THE PROBLEM: Below is a set of records; restate each one word for word.

++++

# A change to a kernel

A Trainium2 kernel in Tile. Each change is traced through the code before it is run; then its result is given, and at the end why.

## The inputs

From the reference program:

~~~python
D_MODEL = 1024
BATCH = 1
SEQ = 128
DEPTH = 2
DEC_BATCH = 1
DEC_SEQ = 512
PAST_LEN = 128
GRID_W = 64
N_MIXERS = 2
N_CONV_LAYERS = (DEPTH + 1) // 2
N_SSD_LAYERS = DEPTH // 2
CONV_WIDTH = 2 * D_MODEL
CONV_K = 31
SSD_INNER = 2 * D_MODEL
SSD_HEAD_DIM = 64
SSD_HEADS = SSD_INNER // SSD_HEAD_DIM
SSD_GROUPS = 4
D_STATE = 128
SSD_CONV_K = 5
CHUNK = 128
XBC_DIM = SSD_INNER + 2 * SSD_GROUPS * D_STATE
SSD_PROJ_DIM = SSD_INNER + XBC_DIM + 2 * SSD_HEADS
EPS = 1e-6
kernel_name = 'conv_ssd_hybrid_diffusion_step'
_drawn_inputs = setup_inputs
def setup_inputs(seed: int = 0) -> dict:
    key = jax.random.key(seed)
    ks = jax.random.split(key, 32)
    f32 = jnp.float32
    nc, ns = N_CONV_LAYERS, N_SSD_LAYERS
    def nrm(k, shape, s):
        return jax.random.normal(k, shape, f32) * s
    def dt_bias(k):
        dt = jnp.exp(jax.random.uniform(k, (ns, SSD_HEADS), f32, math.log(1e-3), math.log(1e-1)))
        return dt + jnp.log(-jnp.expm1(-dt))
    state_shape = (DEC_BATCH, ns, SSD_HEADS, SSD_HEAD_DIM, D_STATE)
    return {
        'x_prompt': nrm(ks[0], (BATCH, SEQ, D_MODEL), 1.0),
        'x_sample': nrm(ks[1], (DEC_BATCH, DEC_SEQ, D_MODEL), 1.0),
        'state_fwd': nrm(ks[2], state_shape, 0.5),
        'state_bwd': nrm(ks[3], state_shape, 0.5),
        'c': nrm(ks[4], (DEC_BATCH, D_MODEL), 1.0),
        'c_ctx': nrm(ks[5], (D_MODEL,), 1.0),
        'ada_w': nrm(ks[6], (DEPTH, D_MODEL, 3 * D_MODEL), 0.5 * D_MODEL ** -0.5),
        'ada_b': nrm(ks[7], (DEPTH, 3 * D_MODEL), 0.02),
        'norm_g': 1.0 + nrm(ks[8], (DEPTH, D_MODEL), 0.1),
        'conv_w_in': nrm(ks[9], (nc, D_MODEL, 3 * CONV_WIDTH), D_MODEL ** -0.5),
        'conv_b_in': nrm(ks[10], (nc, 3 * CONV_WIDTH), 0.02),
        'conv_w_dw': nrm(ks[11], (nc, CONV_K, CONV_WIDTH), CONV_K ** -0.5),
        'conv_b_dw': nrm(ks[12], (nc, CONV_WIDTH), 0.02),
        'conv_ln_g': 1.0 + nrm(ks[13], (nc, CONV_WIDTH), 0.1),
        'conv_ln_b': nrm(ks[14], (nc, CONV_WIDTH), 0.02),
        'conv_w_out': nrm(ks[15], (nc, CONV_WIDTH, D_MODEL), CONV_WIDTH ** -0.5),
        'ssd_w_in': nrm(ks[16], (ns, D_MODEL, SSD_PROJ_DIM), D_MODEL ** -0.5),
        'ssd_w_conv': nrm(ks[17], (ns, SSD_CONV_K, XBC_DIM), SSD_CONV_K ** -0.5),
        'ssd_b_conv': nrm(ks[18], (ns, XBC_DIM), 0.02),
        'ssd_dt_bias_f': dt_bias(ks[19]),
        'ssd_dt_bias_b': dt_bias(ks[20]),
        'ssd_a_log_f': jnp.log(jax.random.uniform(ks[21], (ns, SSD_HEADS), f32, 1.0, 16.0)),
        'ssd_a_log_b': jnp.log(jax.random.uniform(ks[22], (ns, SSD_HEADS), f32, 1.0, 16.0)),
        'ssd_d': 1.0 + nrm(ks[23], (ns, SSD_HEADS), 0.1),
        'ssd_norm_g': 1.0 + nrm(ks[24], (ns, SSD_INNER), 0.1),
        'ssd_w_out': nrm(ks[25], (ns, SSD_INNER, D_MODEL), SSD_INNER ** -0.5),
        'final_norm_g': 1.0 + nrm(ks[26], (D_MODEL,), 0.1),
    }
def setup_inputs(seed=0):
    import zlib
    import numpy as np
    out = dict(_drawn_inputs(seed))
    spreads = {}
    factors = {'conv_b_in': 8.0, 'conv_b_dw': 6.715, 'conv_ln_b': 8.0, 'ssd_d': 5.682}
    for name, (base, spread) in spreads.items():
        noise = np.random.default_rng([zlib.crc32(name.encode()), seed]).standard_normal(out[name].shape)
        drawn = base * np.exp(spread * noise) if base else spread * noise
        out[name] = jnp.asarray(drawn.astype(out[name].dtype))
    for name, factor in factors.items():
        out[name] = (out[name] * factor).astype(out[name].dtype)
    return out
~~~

++++

TASK RESPONSE:
# A change to a kernel

A Trainium2 kernel in Tile. Each change is traced through the code before it is run; then its result is given, and at the end why.

## The inputs

From the reference program:

~~~python
D_MODEL = 1024
BATCH = 1
SEQ = 128
DEPTH = 2
DEC_BATCH = 1
DEC_SEQ = 512
PAST_LEN = 128
GRID_W = 64
N_MIXERS = 2
N_CONV_LAYERS = (DEPTH + 1) // 2
N_SSD_LAYERS = DEPTH // 2
CONV_WIDTH = 2 * D_MODEL
CONV_K = 31
SSD_INNER = 2 * D_MODEL
SSD_HEAD_DIM = 64
SSD_HEADS = SSD_INNER // SSD_HEAD_DIM
SSD_GROUPS = 4
D_STATE = 128
SSD_CONV_K = 5
CHUNK = 128
XBC_DIM = SSD_INNER + 2 * SSD_GROUPS * D_STATE
SSD_PROJ_DIM = SSD_INNER + XBC_DIM + 2 * SSD_HEADS
EPS = 1e-6
kernel_name = 'conv_ssd_hybrid_diffusion_step'
_drawn_inputs = setup_inputs
def setup_inputs(seed: int = 0) -> dict:
    key = jax.random.key(seed)
    ks = jax.random.split(key, 32)
    f32 = jnp.float32
    nc, ns = N_CONV_LAYERS, N_SSD_LAYERS
    def nrm(k, shape, s):
        return jax.random.normal(k, shape, f32) * s
    def dt_bias(k):
        dt = jnp.exp(jax.random.uniform(k, (ns, SSD_HEADS), f32, math.log(1e-3), math.log(1e-1)))
        return dt + jnp.log(-jnp.expm1(-dt))
    state_shape = (DEC_BATCH, ns, SSD_HEADS, SSD_HEAD_DIM, D_STATE)
    return {
        'x_prompt': nrm(ks[0], (BATCH, SEQ, D_MODEL), 1.0),
        'x_sample': nrm(ks[1], (DEC_BATCH, DEC_SEQ, D_MODEL), 1.0),
        'state_fwd': nrm(ks[2], state_shape, 0.5),
        'state_bwd': nrm(ks[3], state_shape, 0.5),
        'c': nrm(ks[4], (DEC_BATCH, D_MODEL), 1.0),
        'c_ctx': nrm(ks[5], (D_MODEL,), 1.0),
        'ada_w': nrm(ks[6], (DEPTH, D_MODEL, 3 * D_MODEL), 0.5 * D_MODEL ** -0.5),
        'ada_b': nrm(ks[7], (DEPTH, 3 * D_MODEL), 0.02),
        'norm_g': 1.0 + nrm(ks[8], (DEPTH, D_MODEL), 0.1),
        'conv_w_in': nrm(ks[9], (nc, D_MODEL, 3 * CONV_WIDTH), D_MODEL ** -0.5),
        'conv_b_in': nrm(ks[10], (nc, 3 * CONV_WIDTH), 0.02),
        'conv_w_dw': nrm(ks[11], (nc, CONV_K, CONV_WIDTH), CONV_K ** -0.5),
        'conv_b_dw': nrm(ks[12], (nc, CONV_WIDTH), 0.02),
        'conv_ln_g': 1.0 + nrm(ks[13], (nc, CONV_WIDTH), 0.1),
        'conv_ln_b': nrm(ks[14], (nc, CONV_WIDTH), 0.02),
        'conv_w_out': nrm(ks[15], (nc, CONV_WIDTH, D_MODEL), CONV_WIDTH ** -0.5),
        'ssd_w_in': nrm(ks[16], (ns, D_MODEL, SSD_PROJ_DIM), D_MODEL ** -0.5),
        'ssd_w_conv': nrm(ks[17], (ns, SSD_CONV_K, XBC_DIM), SSD_CONV_K ** -0.5),
        'ssd_b_conv': nrm(ks[18], (ns, XBC_DIM), 0.02),
        'ssd_dt_bias_f': dt_bias(ks[19]),
        'ssd_dt_bias_b': dt_bias(ks[20]),
        'ssd_a_log_f': jnp.log(jax.random.uniform(ks[21], (ns, SSD_HEADS), f32, 1.0, 16.0)),
        'ssd_a_log_b': jnp.log(jax.random.uniform(ks[22], (ns, SSD_HEADS), f32, 1.0, 16.0)),
        'ssd_d': 1.0 + nrm(ks[23], (ns, SSD_HEADS), 0.1),
        'ssd_norm_g': 1.0 + nrm(ks[24], (ns, SSD_INNER), 0.1),
        'ssd_w_out': nrm(ks[25], (ns, SSD_INNER, D_MODEL), SSD_INNER ** -0.5),
        'final_norm_g': 1.0 + nrm(ks[26], (D_MODEL,), 0.1),
    }
def setup_inputs(seed=0):
    import zlib
    import numpy as np
    out = dict(_drawn_inputs(seed))
    spreads = {}
    factors = {'conv_b_in': 8.0, 'conv_b_dw': 6.715, 'conv_ln_b': 8.0, 'ssd_d': 5.682}
    for name, (base, spread) in spreads.items():
        noise = np.random.default_rng([zlib.crc32(name.encode()), seed]).standard_normal(out[name].shape)
        drawn = base * np.exp(spread * noise) if base else spread * noise
        out[name] = jnp.asarray(drawn.astype(out[name].dtype))
    for name, factor in factors.items():
        out[name] = (out[name] * factor).astype(out[name].dtype)
    return out
~~~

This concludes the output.